*** Begin section ***

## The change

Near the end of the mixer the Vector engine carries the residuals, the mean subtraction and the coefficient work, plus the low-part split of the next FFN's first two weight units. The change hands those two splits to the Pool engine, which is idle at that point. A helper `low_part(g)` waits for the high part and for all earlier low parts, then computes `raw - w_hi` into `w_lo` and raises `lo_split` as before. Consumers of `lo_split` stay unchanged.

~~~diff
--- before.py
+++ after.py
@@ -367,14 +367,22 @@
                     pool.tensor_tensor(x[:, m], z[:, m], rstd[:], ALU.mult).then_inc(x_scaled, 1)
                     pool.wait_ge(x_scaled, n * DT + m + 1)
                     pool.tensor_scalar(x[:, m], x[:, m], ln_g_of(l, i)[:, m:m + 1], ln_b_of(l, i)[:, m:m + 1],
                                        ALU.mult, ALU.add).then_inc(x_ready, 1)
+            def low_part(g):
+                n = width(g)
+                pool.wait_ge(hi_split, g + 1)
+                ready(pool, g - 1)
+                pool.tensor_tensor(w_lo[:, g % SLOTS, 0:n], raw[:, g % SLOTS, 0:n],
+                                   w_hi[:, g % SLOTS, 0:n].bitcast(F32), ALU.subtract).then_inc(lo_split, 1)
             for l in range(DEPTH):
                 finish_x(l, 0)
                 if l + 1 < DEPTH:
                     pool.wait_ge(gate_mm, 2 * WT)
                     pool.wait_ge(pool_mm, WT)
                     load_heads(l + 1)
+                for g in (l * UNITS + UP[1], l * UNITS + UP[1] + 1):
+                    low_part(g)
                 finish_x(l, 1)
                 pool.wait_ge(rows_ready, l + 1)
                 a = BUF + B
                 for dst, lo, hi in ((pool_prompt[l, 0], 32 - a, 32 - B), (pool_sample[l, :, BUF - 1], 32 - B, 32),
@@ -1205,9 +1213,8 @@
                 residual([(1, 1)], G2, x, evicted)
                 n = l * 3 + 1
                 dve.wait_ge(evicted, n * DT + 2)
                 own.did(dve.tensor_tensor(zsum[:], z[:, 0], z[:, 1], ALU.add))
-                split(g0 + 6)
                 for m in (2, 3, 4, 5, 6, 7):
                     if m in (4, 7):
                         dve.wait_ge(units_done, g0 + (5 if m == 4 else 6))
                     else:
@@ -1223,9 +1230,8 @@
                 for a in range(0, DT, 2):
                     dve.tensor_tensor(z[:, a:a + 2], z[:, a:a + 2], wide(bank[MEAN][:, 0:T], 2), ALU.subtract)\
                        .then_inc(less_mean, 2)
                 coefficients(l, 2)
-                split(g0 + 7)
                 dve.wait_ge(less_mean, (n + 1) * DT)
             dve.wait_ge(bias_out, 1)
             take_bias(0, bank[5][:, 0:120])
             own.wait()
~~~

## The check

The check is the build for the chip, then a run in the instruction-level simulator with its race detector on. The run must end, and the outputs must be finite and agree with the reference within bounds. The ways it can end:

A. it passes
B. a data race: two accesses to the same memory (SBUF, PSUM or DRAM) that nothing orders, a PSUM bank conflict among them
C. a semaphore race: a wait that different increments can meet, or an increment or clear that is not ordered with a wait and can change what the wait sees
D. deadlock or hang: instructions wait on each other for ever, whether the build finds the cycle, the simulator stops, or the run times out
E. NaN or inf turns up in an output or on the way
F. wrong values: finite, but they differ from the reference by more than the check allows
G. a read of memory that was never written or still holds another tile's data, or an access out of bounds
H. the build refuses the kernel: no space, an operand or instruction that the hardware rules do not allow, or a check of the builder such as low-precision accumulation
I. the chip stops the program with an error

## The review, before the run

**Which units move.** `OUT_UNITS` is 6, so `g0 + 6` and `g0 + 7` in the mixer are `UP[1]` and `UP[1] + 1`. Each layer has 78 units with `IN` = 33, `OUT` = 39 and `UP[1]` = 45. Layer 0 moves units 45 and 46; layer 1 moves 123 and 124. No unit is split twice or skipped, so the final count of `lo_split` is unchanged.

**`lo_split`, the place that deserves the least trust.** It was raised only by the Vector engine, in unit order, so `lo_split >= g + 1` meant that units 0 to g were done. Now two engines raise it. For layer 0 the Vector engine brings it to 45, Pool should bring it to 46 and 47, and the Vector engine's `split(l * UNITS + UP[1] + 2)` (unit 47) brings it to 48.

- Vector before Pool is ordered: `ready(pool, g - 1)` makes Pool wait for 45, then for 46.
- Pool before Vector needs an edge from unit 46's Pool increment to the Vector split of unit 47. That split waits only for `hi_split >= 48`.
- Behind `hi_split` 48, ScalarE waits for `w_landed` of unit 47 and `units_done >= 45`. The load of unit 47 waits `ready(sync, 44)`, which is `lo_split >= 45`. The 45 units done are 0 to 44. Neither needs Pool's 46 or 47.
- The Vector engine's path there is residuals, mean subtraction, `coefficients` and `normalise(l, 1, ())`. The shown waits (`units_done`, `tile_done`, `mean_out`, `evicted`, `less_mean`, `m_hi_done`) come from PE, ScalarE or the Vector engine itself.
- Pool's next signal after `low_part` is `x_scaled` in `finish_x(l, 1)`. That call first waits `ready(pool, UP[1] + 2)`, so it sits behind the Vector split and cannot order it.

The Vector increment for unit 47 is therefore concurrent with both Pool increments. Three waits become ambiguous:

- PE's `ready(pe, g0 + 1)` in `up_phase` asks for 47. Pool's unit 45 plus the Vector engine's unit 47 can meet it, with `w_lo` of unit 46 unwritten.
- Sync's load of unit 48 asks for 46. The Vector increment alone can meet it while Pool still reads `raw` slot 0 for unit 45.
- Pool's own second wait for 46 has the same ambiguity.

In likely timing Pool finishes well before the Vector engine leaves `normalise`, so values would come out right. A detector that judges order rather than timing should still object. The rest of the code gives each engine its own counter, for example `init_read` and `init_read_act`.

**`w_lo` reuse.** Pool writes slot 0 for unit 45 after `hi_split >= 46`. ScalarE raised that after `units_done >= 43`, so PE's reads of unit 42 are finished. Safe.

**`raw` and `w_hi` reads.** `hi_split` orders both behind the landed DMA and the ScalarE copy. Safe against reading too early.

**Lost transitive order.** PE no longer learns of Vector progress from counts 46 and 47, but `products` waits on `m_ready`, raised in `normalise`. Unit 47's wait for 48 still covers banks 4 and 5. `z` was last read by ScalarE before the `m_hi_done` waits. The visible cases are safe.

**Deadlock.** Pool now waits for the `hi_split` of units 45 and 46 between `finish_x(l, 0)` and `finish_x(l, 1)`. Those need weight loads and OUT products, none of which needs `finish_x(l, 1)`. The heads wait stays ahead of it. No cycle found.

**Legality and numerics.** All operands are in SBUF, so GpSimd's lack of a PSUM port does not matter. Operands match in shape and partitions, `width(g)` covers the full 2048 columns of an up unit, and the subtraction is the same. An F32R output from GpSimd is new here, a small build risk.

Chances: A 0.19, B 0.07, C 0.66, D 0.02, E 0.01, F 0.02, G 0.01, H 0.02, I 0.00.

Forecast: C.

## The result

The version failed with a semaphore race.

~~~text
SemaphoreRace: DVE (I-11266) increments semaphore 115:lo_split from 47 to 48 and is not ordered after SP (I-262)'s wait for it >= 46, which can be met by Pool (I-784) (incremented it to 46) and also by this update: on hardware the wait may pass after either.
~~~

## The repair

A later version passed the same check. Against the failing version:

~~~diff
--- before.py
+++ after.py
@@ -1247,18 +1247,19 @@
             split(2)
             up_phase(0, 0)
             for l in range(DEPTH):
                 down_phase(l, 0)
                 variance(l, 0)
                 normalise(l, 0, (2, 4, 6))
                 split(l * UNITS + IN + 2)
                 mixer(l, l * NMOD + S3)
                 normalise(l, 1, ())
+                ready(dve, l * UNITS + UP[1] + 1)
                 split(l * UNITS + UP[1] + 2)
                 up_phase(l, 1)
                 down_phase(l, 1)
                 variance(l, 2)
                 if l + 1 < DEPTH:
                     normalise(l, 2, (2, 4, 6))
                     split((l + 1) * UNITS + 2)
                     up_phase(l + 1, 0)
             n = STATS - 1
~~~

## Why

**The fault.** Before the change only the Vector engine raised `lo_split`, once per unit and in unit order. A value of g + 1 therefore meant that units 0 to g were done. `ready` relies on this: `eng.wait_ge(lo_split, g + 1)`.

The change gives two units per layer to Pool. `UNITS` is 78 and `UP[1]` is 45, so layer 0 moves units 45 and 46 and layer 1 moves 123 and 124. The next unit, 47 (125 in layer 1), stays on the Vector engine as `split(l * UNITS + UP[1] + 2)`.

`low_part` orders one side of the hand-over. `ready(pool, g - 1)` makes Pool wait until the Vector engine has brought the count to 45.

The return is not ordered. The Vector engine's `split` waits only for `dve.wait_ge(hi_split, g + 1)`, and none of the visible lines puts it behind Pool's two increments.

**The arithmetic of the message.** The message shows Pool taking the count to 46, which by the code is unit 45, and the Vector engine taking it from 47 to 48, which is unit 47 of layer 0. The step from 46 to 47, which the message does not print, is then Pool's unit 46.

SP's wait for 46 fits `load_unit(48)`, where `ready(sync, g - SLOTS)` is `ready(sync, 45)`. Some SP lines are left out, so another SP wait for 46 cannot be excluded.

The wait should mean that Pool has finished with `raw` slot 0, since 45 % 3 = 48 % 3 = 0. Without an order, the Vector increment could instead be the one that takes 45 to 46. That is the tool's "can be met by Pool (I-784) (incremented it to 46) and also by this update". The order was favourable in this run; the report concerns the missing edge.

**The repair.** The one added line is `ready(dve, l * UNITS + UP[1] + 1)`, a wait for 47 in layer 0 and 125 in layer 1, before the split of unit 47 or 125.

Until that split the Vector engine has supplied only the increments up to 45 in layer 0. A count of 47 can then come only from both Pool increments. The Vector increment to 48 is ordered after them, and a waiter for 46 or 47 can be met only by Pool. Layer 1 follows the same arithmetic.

*** End section ***

(What the exercise asks) Reproduce verbatim only the segment of the listing bounded by the line containing "The Vector increment for" and the line containing "small build risk.", with both boundary lines included.

(Response box)
The Vector increment for unit 47 is therefore concurrent with both Pool increments. Three waits become ambiguous:

- PE's `ready(pe, g0 + 1)` in `up_phase` asks for 47. Pool's unit 45 plus the Vector engine's unit 47 can meet it, with `w_lo` of unit 46 unwritten.
- Sync's load of unit 48 asks for 46. The Vector increment alone can meet it while Pool still reads `raw` slot 0 for unit 45.
- Pool's own second wait for 46 has the same ambiguity.

In likely timing Pool finishes well before the Vector engine leaves `normalise`, so values would come out right. A detector that judges order rather than timing should still object. The rest of the code gives each engine its own counter, for example `init_read` and `init_read_act`.

**`w_lo` reuse.** Pool writes slot 0 for unit 45 after `hi_split >= 46`. ScalarE raised that after `units_done >= 43`, so PE's reads of unit 42 are finished. Safe.

**`raw` and `w_hi` reads.** `hi_split` orders both behind the landed DMA and the ScalarE copy. Safe against reading too early.

**Lost transitive order.** PE no longer learns of Vector progress from counts 46 and 47, but `products` waits on `m_ready`, raised in `normalise`. Unit 47's wait for 48 still covers banks 4 and 5. `z` was last read by ScalarE before the `m_hi_done` waits. The visible cases are safe.

**Deadlock.** Pool now waits for the `hi_split` of units 45 and 46 between `finish_x(l, 0)` and `finish_x(l, 1)`. Those need weight loads and OUT products, none of which needs `finish_x(l, 1)`. The heads wait stays ahead of it. No cycle found.

**Legality and numerics.** All operands are in SBUF, so GpSimd's lack of a PSUM port does not matter. Operands match in shape and partitions, `width(g)` covers the full 2048 columns of an up unit, and the subtraction is the same. An F32R output from GpSimd is new here, a small build risk.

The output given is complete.